%%

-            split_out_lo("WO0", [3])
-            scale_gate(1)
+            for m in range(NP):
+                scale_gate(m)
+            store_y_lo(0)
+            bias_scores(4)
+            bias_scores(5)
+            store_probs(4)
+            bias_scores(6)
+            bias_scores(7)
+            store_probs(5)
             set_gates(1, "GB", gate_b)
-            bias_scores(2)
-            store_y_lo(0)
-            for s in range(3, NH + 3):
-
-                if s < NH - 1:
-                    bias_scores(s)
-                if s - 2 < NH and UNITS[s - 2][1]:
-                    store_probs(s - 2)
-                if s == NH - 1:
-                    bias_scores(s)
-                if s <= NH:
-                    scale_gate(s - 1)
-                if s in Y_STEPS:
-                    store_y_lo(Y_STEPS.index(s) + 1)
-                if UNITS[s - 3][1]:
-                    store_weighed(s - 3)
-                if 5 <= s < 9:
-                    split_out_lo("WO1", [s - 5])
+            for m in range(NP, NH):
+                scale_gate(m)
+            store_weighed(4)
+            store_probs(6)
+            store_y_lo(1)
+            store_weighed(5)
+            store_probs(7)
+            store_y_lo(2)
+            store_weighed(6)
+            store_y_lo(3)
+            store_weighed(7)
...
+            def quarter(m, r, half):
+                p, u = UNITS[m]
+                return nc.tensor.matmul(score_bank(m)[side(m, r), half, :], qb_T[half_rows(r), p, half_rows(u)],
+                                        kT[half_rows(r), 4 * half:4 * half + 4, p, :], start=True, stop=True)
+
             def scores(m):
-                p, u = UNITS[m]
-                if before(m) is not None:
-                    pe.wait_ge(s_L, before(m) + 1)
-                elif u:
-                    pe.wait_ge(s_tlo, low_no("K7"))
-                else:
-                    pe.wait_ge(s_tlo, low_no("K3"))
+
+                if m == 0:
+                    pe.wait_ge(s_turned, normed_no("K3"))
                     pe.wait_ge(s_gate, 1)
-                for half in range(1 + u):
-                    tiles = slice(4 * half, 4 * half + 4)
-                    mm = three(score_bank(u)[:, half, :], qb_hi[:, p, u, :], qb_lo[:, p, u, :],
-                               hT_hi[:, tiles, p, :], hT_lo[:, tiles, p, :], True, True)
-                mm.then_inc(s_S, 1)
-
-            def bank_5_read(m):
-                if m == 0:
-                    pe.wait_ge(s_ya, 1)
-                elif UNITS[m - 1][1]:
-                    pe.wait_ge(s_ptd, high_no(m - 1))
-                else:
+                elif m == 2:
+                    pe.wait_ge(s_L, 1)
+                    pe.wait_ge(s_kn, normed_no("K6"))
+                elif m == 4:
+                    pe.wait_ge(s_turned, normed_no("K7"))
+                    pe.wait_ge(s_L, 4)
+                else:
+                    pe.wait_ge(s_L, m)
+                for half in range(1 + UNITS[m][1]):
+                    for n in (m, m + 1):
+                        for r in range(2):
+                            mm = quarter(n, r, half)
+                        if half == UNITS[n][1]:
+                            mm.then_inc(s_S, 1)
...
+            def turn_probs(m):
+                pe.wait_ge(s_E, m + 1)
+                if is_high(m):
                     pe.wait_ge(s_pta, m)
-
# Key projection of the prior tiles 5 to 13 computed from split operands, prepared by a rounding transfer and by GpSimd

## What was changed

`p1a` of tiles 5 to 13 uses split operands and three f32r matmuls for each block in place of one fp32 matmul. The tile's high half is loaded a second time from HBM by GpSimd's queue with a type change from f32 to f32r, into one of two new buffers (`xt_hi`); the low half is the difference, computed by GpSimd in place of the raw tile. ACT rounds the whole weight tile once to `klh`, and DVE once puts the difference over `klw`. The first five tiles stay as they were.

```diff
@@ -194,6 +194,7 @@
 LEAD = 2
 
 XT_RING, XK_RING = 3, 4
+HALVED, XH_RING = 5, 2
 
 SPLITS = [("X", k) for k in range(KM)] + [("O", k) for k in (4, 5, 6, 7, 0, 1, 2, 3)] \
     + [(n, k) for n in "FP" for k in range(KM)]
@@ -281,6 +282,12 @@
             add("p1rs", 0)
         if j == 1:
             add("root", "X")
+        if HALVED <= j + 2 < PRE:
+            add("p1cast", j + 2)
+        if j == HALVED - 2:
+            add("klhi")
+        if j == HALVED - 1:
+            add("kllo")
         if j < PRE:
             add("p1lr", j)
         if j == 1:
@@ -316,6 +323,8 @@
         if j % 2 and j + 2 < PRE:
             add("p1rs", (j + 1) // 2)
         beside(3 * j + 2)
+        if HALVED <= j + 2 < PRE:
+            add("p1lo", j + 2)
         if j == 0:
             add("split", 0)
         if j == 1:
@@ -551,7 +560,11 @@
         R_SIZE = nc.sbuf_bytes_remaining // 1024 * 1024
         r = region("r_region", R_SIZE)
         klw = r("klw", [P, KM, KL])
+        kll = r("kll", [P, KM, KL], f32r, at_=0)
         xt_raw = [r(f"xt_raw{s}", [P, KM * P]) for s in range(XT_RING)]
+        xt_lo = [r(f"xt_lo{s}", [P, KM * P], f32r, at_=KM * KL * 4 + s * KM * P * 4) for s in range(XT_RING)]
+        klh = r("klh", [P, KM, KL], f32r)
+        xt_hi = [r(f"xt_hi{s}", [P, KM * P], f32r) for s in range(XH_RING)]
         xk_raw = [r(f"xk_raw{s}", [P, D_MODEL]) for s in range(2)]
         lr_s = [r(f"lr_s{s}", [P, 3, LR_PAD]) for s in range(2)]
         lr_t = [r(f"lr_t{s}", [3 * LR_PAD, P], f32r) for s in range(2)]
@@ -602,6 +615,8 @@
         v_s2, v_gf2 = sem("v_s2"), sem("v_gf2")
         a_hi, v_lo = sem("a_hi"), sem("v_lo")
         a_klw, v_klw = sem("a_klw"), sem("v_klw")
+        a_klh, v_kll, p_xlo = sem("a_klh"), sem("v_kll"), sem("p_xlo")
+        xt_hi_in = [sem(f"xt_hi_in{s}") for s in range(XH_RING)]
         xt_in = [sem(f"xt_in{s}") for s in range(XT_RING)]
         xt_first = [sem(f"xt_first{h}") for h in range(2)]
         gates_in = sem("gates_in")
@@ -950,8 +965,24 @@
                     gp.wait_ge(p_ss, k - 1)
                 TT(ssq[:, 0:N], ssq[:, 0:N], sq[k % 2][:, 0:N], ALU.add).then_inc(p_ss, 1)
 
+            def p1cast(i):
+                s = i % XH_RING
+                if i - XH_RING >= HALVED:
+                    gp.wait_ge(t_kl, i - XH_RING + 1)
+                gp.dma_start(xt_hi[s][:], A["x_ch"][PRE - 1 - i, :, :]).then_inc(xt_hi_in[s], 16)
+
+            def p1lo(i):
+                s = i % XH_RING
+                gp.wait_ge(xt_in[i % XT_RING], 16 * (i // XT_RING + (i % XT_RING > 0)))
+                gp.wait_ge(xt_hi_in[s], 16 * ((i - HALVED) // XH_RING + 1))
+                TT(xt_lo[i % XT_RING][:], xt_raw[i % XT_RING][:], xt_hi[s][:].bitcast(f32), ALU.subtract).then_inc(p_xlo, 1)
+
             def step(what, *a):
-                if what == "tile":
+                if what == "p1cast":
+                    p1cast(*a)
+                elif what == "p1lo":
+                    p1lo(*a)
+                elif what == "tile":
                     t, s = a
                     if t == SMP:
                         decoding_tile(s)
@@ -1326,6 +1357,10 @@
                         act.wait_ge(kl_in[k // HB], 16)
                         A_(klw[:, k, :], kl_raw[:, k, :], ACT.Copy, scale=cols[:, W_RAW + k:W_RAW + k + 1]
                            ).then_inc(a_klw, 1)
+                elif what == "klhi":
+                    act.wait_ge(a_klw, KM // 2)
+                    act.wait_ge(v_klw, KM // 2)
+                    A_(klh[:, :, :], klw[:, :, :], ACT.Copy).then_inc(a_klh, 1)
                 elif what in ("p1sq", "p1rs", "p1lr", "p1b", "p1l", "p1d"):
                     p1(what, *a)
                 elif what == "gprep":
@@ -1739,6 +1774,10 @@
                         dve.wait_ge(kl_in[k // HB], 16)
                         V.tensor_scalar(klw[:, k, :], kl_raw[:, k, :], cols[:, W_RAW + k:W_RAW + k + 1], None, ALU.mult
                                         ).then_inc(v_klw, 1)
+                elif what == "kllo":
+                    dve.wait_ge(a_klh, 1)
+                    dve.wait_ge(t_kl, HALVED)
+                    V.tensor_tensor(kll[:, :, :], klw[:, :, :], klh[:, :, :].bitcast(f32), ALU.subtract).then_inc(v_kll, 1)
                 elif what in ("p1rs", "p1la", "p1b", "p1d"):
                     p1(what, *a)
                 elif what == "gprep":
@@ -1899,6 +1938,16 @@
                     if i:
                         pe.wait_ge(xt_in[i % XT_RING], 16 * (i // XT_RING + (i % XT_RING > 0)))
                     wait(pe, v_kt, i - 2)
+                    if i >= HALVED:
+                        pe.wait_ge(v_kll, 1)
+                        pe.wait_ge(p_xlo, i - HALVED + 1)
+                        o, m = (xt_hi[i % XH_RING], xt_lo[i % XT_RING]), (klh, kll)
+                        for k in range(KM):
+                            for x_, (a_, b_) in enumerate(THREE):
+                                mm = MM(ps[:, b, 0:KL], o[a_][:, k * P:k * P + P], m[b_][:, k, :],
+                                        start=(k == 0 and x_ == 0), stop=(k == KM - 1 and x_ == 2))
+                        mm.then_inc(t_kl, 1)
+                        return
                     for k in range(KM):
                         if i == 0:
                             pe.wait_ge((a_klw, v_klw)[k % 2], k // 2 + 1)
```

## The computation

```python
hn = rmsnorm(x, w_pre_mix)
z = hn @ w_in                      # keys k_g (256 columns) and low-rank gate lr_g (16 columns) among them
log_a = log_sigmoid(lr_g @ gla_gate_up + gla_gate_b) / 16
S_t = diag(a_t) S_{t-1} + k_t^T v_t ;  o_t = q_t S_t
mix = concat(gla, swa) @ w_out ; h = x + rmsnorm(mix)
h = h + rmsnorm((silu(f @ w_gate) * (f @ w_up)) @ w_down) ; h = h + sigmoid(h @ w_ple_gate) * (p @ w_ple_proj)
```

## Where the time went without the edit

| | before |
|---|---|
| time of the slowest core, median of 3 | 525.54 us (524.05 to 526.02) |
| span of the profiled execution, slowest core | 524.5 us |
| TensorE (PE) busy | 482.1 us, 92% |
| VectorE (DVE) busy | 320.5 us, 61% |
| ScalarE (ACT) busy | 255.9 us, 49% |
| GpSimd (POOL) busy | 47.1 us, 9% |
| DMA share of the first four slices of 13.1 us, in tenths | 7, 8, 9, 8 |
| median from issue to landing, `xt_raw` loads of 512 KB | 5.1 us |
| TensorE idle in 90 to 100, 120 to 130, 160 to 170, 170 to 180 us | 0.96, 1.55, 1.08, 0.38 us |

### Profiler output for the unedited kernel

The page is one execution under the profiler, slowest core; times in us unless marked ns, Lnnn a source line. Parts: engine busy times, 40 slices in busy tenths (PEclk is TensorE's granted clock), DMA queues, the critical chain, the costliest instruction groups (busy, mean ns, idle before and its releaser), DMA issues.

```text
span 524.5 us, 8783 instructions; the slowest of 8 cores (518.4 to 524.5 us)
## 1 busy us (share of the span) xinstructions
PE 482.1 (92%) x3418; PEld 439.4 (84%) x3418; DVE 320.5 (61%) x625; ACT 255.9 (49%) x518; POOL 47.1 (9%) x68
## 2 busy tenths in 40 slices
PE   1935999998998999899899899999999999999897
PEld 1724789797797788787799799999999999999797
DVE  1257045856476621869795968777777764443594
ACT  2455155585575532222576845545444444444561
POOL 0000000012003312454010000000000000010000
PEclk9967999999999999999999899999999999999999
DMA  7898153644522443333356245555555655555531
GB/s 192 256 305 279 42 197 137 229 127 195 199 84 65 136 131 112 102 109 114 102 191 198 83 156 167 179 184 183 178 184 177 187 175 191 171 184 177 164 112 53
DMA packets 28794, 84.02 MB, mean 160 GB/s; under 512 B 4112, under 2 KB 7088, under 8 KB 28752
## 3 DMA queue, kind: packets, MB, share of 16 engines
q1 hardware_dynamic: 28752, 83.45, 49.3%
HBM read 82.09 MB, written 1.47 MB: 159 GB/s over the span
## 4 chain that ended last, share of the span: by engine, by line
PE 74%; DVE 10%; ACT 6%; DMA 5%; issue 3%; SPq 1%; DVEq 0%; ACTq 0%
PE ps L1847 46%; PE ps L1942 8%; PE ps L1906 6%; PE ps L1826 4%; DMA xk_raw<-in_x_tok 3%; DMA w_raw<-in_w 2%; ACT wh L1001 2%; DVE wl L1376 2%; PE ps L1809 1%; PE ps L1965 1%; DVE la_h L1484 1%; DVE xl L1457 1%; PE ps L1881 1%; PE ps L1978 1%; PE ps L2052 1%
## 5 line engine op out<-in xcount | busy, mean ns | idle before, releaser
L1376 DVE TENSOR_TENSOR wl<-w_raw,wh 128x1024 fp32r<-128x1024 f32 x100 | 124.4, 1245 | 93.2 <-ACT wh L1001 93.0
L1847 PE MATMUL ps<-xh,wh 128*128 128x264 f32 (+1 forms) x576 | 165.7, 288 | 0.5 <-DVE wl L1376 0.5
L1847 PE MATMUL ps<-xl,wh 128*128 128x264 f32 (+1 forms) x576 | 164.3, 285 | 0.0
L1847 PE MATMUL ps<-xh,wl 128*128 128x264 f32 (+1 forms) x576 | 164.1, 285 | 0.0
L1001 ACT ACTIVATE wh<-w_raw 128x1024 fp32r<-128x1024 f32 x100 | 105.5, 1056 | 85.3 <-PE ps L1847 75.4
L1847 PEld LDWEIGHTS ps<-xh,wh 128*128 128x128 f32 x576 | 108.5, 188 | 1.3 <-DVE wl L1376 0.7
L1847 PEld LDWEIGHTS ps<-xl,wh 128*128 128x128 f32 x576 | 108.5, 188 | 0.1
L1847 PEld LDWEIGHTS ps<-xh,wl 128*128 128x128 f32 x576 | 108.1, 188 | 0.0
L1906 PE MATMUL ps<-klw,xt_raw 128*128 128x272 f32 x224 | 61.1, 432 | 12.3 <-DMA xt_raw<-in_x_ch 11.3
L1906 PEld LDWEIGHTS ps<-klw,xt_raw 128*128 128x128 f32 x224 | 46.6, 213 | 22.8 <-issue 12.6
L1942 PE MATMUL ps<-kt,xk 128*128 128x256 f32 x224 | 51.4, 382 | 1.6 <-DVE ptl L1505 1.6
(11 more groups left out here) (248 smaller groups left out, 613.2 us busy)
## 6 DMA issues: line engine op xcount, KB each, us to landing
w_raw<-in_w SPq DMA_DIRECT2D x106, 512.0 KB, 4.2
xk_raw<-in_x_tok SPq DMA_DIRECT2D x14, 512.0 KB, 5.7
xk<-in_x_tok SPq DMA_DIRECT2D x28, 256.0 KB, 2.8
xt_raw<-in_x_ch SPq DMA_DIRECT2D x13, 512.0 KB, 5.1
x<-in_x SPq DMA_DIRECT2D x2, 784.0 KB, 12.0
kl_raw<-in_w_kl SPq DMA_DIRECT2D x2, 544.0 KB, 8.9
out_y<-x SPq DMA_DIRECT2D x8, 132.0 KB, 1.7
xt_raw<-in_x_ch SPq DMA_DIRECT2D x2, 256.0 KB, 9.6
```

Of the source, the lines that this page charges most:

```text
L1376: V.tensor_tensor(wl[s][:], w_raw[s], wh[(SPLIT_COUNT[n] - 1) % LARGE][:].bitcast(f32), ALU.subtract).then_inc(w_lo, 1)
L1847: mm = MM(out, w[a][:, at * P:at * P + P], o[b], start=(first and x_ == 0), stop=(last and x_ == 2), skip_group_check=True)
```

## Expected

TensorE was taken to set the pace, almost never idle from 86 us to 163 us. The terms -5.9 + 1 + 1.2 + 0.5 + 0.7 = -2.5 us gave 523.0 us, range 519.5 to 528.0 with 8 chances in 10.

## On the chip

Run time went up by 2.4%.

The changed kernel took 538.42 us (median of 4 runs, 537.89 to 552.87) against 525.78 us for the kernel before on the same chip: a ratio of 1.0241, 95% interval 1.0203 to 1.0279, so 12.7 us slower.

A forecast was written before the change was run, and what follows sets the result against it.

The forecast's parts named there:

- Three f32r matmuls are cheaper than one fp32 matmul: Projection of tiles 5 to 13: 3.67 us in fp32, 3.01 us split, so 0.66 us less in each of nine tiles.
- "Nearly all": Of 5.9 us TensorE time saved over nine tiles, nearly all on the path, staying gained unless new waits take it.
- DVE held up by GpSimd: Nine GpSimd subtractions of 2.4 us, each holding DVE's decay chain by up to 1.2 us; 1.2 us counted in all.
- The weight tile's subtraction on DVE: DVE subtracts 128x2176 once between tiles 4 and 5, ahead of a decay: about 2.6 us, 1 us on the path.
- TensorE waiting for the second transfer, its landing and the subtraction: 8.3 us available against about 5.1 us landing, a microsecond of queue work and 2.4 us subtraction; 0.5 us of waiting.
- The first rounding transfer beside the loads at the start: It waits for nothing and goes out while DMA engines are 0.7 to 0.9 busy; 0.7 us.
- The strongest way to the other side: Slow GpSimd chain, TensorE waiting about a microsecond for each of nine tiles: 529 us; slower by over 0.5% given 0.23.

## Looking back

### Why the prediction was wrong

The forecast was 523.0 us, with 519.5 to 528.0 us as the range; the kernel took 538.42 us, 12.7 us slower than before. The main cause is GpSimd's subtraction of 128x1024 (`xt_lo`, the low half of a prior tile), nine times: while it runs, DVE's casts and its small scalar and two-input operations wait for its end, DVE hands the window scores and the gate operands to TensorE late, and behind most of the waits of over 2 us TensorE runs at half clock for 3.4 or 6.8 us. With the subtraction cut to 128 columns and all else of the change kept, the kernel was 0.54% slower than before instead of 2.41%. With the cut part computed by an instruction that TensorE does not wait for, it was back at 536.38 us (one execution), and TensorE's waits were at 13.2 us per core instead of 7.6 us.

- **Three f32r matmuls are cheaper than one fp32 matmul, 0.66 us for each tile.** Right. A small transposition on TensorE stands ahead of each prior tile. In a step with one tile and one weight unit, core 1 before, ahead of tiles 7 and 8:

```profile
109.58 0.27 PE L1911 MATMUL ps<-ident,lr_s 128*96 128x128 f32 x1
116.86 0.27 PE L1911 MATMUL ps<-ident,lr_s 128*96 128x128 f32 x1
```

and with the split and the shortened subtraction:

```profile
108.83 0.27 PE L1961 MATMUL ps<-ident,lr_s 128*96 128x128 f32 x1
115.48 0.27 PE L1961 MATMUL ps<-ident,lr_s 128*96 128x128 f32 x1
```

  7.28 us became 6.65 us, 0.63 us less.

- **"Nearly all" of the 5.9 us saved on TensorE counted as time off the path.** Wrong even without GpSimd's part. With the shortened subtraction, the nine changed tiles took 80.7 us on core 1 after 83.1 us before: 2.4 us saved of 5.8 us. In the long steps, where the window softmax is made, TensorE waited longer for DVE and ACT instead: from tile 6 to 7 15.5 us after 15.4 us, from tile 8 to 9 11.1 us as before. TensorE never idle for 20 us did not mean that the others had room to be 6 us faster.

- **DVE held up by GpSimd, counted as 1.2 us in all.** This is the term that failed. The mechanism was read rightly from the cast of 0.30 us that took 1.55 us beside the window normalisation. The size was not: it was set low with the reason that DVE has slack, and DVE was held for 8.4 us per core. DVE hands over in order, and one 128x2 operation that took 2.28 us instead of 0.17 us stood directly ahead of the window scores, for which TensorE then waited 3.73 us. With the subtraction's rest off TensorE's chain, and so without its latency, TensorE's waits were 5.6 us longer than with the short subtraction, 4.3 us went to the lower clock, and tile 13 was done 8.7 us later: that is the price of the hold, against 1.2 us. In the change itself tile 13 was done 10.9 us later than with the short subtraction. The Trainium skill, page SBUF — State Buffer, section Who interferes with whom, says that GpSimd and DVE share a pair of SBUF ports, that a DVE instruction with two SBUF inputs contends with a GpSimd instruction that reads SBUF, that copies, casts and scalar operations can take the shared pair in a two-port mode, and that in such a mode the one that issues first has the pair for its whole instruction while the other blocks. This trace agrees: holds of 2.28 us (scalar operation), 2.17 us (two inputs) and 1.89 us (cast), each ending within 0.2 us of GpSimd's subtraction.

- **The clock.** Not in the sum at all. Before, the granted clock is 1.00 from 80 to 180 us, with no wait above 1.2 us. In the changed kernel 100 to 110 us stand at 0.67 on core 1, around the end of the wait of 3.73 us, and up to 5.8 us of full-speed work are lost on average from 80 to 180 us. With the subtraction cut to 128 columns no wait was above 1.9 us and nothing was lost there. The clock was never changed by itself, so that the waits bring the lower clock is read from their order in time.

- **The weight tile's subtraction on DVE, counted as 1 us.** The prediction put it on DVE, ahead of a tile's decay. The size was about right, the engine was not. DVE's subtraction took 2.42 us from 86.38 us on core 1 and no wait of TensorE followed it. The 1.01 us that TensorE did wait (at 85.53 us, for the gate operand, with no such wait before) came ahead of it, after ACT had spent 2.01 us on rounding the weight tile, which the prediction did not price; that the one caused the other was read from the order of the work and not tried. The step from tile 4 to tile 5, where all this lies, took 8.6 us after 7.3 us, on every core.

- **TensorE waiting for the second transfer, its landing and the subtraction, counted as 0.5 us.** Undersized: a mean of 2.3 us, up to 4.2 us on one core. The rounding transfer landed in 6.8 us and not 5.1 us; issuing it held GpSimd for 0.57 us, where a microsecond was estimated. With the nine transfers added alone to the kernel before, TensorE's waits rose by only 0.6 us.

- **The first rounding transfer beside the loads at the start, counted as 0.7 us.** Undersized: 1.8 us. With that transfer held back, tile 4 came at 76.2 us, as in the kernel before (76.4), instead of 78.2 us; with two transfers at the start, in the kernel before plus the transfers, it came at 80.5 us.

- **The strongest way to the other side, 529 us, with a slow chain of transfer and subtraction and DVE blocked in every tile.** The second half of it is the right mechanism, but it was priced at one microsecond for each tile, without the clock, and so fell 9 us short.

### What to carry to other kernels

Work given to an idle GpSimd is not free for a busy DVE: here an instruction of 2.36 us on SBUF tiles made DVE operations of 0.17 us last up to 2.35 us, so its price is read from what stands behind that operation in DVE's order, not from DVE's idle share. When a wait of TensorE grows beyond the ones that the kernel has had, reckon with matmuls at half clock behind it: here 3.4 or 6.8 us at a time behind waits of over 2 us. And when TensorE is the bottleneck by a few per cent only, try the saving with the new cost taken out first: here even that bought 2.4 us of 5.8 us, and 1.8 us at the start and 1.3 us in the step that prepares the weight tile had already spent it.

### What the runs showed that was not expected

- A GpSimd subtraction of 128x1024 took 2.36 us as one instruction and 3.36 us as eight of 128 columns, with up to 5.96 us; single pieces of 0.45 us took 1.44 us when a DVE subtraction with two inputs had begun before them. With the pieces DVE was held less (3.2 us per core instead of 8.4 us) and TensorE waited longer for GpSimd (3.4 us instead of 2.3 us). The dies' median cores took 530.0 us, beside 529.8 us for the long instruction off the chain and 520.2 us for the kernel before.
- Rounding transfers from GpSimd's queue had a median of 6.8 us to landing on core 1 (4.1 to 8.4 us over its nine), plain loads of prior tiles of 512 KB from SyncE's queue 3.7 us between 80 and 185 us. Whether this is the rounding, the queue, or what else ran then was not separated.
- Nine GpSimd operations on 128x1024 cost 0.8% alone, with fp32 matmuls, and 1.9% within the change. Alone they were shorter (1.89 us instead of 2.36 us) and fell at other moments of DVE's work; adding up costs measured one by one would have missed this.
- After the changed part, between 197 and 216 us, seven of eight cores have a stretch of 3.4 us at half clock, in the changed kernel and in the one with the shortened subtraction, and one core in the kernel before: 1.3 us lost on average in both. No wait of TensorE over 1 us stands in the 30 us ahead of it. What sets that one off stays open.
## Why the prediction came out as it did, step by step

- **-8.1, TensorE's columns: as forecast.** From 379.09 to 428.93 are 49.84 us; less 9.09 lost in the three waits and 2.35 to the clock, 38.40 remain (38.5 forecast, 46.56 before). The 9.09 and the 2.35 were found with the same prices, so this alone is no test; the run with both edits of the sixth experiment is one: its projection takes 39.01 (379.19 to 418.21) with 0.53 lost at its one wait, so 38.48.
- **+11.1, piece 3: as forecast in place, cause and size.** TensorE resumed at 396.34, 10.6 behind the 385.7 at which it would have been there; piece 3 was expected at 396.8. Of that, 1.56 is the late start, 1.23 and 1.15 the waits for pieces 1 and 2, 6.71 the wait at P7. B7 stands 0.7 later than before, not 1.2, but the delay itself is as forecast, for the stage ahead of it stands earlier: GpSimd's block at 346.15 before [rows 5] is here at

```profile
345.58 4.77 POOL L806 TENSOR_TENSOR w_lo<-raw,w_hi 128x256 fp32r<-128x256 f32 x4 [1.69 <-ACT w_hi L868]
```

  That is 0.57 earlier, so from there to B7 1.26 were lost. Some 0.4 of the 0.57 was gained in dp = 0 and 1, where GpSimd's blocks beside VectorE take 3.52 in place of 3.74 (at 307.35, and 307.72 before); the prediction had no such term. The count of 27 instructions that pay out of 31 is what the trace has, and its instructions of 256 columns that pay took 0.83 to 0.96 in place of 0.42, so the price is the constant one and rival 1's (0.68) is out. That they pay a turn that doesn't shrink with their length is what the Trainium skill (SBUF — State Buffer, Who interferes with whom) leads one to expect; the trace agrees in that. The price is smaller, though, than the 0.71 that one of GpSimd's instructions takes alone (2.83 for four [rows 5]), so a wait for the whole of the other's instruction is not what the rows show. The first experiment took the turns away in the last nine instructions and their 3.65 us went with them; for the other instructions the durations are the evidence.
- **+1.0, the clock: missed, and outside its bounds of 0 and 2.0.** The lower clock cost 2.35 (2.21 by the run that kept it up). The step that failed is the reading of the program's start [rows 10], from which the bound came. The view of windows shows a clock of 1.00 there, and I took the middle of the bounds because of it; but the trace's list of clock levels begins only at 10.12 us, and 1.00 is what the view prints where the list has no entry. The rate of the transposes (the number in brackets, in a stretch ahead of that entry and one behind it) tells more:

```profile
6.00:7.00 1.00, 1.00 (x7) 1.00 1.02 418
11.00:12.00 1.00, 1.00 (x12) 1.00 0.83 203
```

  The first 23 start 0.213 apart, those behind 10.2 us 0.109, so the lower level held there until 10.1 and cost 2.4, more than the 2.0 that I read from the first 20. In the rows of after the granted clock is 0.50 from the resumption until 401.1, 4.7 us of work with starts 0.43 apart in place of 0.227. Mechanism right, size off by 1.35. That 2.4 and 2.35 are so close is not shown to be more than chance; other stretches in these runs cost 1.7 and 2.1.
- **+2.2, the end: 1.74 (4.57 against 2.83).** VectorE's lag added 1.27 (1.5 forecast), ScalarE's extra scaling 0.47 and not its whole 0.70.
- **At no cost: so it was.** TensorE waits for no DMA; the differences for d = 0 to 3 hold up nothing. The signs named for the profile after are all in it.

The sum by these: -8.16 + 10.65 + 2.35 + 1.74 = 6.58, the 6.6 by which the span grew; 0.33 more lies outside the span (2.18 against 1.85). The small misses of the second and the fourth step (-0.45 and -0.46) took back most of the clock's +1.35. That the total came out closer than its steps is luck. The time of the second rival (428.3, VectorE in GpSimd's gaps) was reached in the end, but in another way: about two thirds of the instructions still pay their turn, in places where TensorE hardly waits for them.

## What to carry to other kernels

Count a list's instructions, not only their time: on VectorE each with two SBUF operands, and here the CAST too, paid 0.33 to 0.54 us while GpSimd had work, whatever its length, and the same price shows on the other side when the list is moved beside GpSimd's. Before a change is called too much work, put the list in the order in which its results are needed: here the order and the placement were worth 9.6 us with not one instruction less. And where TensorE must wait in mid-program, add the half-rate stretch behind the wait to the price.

%%

→ **About this task**
Write out each line above that contains the word "return".

→ **Task result**
+                return nc.tensor.matmul(score_bank(m)[side(m, r), half, :], qb_T[half_rows(r), p, half_rows(u)],
+                        return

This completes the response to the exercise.